[Extracted records]
- - - - - - -

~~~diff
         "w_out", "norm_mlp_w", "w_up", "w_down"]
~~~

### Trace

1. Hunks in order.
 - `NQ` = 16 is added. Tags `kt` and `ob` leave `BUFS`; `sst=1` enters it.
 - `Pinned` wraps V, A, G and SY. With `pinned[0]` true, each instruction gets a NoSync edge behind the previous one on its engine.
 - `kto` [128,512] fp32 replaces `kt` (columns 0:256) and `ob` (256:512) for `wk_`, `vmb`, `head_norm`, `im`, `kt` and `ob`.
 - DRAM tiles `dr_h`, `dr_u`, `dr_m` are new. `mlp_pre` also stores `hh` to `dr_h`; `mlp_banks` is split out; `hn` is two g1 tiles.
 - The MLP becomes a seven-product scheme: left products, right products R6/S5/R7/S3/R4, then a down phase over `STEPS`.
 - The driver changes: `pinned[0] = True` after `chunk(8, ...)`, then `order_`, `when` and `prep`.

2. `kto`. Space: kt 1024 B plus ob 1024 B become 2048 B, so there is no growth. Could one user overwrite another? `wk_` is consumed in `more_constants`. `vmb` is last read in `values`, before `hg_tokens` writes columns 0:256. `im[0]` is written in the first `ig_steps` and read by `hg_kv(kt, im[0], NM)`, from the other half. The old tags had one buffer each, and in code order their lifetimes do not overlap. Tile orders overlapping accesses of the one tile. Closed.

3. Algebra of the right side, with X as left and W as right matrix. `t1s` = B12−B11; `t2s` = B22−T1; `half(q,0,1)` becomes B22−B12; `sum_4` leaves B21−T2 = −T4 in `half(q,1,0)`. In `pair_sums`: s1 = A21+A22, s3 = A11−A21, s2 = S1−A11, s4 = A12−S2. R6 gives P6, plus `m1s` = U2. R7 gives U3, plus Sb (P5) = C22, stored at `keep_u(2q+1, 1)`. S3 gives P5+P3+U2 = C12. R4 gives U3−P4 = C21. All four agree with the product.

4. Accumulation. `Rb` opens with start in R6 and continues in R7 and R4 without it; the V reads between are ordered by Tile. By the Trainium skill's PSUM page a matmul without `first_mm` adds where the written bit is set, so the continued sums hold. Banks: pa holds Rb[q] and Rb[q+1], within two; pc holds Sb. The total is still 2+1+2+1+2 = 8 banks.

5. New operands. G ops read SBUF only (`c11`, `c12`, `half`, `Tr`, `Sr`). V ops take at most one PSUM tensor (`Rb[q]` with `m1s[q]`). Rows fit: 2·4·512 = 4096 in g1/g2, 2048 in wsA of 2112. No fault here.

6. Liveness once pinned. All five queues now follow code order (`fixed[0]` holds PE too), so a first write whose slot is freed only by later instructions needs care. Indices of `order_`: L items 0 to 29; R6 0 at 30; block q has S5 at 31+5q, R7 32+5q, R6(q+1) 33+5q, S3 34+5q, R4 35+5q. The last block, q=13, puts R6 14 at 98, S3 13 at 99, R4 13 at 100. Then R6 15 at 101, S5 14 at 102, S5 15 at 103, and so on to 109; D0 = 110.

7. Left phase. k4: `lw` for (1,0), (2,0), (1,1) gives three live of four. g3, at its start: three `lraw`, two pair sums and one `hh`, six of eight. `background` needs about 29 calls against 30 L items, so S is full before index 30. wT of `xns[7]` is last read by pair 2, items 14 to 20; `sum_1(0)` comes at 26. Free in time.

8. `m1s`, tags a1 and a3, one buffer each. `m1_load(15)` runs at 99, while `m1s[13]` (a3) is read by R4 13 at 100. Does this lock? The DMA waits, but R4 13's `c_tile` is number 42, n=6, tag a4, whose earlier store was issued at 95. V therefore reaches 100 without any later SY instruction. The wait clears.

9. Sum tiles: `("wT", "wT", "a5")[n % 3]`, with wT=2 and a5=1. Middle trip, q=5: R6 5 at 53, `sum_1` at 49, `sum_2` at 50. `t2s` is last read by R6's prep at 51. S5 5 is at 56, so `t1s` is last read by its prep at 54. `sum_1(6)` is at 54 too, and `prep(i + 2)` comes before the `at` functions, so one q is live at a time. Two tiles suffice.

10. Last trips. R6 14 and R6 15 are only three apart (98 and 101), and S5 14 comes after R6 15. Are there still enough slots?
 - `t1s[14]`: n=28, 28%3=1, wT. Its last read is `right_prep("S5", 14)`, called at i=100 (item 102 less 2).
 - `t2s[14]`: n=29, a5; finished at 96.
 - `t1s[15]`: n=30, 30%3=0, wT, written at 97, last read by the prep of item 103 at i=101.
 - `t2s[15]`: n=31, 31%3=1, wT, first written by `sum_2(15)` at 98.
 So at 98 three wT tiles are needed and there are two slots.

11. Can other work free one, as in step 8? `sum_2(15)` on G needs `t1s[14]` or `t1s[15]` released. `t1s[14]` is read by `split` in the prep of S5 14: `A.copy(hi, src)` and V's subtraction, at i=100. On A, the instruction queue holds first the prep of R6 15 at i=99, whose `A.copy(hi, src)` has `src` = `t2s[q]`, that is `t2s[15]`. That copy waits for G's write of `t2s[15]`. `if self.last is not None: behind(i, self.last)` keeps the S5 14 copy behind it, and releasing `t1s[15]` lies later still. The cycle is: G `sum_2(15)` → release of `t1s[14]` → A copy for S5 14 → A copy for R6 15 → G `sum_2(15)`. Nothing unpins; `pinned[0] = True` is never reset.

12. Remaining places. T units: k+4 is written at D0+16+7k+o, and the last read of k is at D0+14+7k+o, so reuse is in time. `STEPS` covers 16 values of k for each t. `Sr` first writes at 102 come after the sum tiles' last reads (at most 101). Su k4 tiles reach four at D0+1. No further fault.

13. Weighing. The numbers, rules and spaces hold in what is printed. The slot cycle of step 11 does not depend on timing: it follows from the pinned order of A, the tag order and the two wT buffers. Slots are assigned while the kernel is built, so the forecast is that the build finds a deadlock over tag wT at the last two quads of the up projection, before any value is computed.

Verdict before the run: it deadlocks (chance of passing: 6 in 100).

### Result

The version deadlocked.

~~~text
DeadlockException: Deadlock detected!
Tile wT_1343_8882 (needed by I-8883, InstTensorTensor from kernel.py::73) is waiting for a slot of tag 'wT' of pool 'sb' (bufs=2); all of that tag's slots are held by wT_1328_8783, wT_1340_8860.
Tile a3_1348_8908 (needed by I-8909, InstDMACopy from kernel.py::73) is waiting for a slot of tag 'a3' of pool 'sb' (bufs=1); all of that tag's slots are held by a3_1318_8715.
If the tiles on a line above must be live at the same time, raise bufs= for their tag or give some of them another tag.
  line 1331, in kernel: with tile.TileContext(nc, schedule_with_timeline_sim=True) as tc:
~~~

- - - - - - -

Find the word "start" in the records and pull out each line that has it.

** Solution to this exercise **
4. Accumulation. `Rb` opens with start in R6 and continues in R7 and R4 without it; the V reads between are ordered by Tile. By the Trainium skill's PSUM page a matmul without `first_mm` adds where the written bit is set, so the continued sums hold. Banks: pa holds Rb[q] and Rb[q+1], within two; pc holds Sb. The total is still 2+1+2+1+2 = 8 banks.
7. Left phase. k4: `lw` for (1,0), (2,0), (1,1) gives three live of four. g3, at its start: three `lraw`, two pair sums and one `hh`, six of eight. `background` needs about 29 calls against 30 L items, so S is full before index 30. wT of `xns[7]` is last read by pair 2, items 14 to 20; `sum_1(0)` comes at 26. Free in time.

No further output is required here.